* _Exercise objective_
Please count the lines in the data below that hold the word "into", and give only the number.

====== Data to use ======

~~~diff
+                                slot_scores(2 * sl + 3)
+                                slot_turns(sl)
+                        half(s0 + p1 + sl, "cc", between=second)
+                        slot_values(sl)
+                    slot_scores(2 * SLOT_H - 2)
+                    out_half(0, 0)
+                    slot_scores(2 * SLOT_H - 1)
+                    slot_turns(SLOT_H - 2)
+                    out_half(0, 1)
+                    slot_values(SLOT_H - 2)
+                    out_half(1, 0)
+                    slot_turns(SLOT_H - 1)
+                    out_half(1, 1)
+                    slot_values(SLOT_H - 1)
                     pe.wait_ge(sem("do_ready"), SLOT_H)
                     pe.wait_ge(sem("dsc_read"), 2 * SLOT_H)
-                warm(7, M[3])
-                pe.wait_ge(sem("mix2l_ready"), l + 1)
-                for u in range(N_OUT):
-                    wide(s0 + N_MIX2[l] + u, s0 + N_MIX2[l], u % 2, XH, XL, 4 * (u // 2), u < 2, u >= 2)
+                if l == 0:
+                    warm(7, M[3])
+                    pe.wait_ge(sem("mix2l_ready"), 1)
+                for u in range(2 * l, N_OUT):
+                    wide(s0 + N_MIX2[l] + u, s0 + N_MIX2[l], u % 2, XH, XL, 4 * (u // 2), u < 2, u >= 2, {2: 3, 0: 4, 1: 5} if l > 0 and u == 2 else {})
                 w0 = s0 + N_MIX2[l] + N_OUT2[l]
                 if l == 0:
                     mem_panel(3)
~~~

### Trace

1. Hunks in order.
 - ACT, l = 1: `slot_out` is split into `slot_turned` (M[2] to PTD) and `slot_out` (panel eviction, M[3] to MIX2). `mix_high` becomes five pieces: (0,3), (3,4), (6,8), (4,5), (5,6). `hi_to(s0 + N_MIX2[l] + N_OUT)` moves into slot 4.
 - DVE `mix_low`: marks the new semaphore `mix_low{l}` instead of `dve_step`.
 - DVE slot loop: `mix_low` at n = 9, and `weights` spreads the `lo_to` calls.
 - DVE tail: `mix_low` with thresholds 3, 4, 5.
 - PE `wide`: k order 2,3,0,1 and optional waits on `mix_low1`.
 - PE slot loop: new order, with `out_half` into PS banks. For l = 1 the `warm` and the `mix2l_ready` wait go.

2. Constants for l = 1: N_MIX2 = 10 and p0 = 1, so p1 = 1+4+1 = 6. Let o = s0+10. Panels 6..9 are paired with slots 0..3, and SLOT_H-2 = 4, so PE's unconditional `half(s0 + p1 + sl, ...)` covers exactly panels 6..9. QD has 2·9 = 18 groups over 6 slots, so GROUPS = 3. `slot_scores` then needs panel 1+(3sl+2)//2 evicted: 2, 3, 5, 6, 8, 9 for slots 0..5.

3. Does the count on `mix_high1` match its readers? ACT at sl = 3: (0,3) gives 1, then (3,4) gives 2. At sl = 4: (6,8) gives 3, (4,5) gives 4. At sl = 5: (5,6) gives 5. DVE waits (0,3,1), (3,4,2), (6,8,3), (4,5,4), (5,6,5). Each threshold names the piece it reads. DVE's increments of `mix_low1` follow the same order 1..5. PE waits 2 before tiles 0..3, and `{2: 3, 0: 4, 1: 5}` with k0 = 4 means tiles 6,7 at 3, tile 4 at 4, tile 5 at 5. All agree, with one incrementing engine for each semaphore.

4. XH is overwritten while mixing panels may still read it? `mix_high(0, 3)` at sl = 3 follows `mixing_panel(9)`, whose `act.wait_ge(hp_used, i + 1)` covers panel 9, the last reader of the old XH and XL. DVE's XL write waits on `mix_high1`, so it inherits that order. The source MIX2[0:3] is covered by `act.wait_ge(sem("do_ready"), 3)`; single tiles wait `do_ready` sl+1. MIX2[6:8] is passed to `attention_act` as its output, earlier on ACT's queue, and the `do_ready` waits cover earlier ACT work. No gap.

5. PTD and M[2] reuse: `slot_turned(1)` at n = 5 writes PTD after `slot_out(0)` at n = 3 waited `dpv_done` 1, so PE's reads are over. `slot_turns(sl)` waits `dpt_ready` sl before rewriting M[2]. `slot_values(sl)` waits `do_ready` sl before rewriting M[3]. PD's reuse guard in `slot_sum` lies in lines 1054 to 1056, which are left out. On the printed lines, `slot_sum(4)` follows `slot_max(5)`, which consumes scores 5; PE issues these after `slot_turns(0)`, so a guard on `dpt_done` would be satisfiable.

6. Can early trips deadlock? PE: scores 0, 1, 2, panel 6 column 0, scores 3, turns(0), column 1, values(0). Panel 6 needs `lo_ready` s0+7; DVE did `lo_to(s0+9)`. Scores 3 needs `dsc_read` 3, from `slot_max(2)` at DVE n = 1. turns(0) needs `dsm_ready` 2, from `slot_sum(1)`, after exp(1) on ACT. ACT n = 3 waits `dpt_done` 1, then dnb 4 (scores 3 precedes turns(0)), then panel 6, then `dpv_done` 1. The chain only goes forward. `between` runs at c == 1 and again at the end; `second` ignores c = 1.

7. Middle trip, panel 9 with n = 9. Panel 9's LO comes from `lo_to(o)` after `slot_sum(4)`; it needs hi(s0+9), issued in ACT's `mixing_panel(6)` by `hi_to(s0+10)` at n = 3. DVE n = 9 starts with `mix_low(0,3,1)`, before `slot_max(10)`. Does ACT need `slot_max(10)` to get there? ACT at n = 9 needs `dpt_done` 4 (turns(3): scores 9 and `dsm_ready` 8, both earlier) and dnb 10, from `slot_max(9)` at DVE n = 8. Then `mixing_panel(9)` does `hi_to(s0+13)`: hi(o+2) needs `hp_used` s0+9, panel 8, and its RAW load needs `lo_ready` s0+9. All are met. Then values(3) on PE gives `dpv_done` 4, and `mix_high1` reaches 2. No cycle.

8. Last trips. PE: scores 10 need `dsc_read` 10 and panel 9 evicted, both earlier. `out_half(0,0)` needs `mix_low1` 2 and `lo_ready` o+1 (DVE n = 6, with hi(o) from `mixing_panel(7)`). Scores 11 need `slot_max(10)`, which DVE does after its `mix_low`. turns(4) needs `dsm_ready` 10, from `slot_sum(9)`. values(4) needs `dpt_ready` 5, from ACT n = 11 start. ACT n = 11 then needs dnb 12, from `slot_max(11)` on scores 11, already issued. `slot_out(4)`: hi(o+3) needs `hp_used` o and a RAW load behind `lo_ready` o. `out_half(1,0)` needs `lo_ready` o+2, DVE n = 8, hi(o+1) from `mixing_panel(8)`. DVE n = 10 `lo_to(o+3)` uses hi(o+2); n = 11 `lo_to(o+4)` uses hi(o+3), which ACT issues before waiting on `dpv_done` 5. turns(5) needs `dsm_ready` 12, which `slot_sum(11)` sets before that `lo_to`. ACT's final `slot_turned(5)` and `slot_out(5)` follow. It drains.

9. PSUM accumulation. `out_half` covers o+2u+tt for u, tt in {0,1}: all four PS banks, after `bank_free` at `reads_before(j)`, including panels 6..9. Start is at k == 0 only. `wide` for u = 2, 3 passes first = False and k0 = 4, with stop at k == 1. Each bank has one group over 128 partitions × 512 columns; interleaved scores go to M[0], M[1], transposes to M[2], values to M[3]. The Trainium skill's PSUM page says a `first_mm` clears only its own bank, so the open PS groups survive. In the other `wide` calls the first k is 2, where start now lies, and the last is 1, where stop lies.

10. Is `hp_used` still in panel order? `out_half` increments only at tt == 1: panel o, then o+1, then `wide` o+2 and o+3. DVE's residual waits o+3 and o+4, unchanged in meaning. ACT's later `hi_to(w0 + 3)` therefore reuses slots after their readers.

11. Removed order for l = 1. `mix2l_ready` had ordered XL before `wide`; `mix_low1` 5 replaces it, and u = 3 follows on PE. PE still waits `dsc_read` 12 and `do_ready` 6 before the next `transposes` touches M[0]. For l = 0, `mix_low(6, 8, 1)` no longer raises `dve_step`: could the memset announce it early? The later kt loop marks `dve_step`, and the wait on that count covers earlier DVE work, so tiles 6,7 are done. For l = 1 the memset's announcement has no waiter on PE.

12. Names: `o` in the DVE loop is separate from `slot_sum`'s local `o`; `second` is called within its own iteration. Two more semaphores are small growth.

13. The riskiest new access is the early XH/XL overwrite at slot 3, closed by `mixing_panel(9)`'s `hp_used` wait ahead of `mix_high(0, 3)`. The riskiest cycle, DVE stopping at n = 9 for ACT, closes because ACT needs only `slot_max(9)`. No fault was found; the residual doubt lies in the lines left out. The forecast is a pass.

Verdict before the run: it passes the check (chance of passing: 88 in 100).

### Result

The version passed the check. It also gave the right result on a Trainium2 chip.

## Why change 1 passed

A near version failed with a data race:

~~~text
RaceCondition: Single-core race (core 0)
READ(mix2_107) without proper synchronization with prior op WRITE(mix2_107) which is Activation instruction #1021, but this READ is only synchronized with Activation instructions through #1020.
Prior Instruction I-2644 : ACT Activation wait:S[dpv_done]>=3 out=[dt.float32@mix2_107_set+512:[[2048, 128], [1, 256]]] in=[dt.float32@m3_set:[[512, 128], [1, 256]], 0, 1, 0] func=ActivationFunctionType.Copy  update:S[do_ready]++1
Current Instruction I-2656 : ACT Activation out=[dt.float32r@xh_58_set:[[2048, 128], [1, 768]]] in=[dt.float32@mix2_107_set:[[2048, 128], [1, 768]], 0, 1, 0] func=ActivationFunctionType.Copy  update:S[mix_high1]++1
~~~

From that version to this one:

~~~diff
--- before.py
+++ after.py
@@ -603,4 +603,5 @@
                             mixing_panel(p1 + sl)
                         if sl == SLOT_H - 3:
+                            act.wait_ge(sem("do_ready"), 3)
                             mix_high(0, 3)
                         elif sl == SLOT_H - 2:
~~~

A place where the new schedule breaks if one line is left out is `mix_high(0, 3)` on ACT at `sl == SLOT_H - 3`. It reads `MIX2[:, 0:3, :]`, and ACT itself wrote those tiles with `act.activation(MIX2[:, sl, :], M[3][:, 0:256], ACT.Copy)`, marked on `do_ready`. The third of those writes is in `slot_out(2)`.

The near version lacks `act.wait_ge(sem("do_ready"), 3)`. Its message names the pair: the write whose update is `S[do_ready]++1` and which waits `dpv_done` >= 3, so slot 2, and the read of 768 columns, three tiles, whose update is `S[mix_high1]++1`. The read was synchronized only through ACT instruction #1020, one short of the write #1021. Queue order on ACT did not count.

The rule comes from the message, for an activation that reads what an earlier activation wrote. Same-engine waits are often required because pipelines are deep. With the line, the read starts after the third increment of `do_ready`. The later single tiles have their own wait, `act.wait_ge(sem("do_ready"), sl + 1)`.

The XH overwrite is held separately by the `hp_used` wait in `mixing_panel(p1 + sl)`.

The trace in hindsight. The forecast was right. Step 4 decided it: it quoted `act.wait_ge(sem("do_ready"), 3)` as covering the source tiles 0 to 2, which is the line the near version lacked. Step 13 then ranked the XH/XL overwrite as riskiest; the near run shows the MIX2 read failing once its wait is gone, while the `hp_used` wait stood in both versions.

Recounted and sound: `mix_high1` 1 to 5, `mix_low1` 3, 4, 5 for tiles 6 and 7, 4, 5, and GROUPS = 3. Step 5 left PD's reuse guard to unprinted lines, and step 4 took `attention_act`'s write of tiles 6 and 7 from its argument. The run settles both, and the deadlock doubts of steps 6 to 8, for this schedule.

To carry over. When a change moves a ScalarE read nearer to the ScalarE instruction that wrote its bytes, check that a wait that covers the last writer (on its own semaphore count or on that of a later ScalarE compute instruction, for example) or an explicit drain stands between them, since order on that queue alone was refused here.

======

* _Solution to the problem_
2